(Records drawn from a dataset)
---*---

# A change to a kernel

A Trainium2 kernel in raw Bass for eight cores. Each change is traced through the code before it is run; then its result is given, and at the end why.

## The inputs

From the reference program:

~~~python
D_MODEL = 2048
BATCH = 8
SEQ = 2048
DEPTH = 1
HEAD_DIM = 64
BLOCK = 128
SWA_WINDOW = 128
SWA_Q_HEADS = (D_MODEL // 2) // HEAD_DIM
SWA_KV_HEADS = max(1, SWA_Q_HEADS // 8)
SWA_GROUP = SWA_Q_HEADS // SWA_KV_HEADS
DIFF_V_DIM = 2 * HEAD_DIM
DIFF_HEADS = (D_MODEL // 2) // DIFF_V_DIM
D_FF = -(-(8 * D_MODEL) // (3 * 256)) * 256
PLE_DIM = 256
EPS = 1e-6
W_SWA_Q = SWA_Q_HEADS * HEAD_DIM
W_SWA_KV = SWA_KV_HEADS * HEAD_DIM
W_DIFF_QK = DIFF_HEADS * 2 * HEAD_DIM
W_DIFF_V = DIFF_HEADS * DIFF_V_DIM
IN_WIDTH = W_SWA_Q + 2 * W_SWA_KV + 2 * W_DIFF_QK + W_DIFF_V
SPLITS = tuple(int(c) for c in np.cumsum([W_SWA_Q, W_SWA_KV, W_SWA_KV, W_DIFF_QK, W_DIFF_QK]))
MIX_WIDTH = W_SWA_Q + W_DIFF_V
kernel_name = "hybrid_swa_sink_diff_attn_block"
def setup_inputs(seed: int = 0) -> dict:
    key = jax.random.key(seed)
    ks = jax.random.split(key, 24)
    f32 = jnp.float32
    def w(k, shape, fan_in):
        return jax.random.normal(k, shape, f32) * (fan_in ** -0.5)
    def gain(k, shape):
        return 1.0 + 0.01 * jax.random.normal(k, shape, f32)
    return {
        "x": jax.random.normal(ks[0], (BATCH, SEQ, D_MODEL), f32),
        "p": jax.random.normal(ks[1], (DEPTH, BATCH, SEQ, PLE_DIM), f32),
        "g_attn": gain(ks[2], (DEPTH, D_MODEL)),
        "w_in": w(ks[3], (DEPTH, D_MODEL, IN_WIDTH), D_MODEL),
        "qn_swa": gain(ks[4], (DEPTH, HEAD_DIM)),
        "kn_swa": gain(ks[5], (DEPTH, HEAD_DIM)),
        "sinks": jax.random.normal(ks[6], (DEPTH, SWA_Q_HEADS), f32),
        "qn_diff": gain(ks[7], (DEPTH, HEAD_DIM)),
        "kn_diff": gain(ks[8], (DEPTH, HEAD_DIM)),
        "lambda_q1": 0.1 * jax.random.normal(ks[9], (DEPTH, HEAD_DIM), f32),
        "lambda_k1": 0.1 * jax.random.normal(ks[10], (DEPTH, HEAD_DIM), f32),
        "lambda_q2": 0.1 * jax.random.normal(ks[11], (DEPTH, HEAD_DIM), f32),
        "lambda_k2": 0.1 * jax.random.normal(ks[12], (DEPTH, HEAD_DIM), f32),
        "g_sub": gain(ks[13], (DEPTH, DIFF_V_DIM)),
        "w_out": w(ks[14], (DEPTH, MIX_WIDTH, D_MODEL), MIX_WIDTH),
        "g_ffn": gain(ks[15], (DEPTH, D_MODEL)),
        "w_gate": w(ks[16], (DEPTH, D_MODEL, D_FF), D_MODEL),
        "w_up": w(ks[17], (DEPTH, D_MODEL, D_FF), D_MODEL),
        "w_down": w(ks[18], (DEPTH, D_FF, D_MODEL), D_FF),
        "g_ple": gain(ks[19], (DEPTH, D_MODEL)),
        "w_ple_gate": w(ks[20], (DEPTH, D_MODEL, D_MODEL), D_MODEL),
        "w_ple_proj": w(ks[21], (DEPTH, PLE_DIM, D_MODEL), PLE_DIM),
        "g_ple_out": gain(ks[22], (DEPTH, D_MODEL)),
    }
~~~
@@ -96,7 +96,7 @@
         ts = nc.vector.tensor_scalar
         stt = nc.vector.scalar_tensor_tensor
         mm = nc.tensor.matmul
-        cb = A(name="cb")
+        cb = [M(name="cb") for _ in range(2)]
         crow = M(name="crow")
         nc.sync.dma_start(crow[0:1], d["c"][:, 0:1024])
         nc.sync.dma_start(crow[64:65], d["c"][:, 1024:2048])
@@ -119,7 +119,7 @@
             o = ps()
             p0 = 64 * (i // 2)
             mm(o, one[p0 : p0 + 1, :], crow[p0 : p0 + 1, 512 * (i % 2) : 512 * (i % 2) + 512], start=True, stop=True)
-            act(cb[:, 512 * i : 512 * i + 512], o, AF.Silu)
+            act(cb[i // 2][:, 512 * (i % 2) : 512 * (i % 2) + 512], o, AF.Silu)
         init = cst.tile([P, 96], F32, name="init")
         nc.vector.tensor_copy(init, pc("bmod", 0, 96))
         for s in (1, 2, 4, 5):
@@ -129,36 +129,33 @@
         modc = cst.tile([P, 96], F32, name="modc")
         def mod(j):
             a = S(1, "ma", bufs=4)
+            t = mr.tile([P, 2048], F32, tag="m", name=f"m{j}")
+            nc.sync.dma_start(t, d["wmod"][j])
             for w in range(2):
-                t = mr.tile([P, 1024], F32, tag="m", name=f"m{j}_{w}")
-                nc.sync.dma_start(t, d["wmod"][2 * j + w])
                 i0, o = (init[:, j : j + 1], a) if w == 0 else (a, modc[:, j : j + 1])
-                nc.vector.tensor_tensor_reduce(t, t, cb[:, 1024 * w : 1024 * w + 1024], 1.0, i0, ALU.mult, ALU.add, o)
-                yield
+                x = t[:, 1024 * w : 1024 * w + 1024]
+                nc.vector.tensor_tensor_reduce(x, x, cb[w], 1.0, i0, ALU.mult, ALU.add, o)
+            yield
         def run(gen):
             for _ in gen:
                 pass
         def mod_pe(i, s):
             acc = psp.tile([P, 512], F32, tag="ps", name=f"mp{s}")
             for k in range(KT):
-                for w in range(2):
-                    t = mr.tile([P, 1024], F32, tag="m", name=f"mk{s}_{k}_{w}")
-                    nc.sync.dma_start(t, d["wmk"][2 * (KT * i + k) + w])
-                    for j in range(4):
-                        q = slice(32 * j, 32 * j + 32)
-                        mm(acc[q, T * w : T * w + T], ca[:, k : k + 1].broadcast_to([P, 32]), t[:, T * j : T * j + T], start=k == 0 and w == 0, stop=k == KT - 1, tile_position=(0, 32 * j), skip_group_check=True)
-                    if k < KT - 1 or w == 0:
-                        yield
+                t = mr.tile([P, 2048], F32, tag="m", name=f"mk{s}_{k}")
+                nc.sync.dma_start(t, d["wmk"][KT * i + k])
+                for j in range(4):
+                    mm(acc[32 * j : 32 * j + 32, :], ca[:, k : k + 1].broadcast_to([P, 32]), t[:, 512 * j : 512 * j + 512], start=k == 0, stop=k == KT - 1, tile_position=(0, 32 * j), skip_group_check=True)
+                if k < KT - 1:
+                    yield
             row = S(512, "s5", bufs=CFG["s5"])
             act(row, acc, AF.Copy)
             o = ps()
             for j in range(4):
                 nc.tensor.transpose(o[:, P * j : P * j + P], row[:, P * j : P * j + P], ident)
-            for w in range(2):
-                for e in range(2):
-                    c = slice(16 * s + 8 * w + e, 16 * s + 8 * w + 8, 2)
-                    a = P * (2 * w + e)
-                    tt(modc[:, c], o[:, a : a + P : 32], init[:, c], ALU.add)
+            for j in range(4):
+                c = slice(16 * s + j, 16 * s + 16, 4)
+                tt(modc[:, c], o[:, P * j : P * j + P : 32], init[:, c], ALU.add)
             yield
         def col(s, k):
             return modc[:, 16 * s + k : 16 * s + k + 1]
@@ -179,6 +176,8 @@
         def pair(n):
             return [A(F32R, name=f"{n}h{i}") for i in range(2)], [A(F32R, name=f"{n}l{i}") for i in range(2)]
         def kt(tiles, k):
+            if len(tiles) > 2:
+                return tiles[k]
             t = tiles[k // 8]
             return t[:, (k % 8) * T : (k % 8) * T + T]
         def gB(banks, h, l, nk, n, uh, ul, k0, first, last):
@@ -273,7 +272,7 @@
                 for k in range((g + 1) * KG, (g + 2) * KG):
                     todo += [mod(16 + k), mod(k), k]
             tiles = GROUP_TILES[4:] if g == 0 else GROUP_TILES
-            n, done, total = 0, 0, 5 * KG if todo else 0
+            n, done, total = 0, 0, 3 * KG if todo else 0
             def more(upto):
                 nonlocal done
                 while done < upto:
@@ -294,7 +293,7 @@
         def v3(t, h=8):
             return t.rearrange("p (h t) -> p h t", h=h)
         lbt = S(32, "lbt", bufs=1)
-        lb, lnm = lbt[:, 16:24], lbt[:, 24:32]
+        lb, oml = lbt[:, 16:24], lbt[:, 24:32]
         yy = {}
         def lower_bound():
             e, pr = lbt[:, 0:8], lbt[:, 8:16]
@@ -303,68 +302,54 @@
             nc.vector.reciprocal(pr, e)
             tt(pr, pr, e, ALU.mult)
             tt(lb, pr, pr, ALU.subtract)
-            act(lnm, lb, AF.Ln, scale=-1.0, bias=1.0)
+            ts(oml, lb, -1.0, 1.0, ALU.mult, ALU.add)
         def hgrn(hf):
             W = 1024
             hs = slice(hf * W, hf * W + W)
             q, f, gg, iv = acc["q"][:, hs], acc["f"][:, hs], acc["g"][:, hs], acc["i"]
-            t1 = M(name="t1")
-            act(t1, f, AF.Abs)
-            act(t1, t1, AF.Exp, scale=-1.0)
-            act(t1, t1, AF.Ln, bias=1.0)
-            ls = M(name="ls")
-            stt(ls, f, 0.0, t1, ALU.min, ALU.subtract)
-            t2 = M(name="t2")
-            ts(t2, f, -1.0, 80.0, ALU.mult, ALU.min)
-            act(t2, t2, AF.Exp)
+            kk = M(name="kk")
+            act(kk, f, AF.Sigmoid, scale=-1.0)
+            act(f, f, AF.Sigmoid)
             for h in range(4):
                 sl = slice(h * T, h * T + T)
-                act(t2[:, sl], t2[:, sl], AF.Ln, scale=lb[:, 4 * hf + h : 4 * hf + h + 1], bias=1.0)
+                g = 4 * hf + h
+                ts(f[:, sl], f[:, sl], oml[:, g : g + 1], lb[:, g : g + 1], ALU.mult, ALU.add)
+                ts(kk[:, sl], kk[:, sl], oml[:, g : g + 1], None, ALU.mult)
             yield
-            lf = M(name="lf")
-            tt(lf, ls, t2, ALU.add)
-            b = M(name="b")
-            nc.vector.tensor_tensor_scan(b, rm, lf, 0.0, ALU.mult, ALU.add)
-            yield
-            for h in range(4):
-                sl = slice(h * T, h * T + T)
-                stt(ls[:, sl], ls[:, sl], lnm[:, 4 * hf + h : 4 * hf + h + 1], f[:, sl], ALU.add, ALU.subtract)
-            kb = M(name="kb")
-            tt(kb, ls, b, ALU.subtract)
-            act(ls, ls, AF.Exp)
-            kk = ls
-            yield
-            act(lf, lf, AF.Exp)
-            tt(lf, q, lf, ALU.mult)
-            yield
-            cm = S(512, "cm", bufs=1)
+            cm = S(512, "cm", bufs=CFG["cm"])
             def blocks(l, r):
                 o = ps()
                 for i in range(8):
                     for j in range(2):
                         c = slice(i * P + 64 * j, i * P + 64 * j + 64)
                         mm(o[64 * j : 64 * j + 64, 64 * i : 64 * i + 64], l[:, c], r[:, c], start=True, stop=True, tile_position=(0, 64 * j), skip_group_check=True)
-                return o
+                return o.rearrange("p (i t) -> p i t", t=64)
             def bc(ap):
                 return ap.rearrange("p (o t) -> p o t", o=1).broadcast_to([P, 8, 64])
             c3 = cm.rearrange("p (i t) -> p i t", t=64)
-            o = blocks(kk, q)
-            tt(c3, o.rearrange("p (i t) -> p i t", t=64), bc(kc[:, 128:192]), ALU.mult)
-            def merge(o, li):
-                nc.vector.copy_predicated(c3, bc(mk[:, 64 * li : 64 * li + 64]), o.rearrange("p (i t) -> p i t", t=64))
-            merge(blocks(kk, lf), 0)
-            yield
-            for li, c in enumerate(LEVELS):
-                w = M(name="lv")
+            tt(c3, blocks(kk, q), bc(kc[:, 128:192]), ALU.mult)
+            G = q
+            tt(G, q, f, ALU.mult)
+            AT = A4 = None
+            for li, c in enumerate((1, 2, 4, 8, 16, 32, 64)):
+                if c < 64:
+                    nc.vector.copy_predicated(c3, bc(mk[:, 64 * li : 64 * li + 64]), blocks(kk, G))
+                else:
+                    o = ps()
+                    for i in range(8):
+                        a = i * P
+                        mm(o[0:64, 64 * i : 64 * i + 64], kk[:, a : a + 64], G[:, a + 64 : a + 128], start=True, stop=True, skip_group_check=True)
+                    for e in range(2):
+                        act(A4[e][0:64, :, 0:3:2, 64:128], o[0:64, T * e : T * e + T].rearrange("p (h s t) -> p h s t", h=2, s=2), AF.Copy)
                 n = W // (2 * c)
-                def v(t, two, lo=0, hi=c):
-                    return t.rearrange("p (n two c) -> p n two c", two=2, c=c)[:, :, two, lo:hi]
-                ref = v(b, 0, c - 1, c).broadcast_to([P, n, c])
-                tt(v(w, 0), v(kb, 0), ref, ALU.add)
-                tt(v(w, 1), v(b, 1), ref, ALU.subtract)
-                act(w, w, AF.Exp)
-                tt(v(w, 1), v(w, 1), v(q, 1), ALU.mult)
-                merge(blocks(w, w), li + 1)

---*---

What to do:
How many lines in the data contain the string "bufs"? Respond with the number only.

Your solution:
5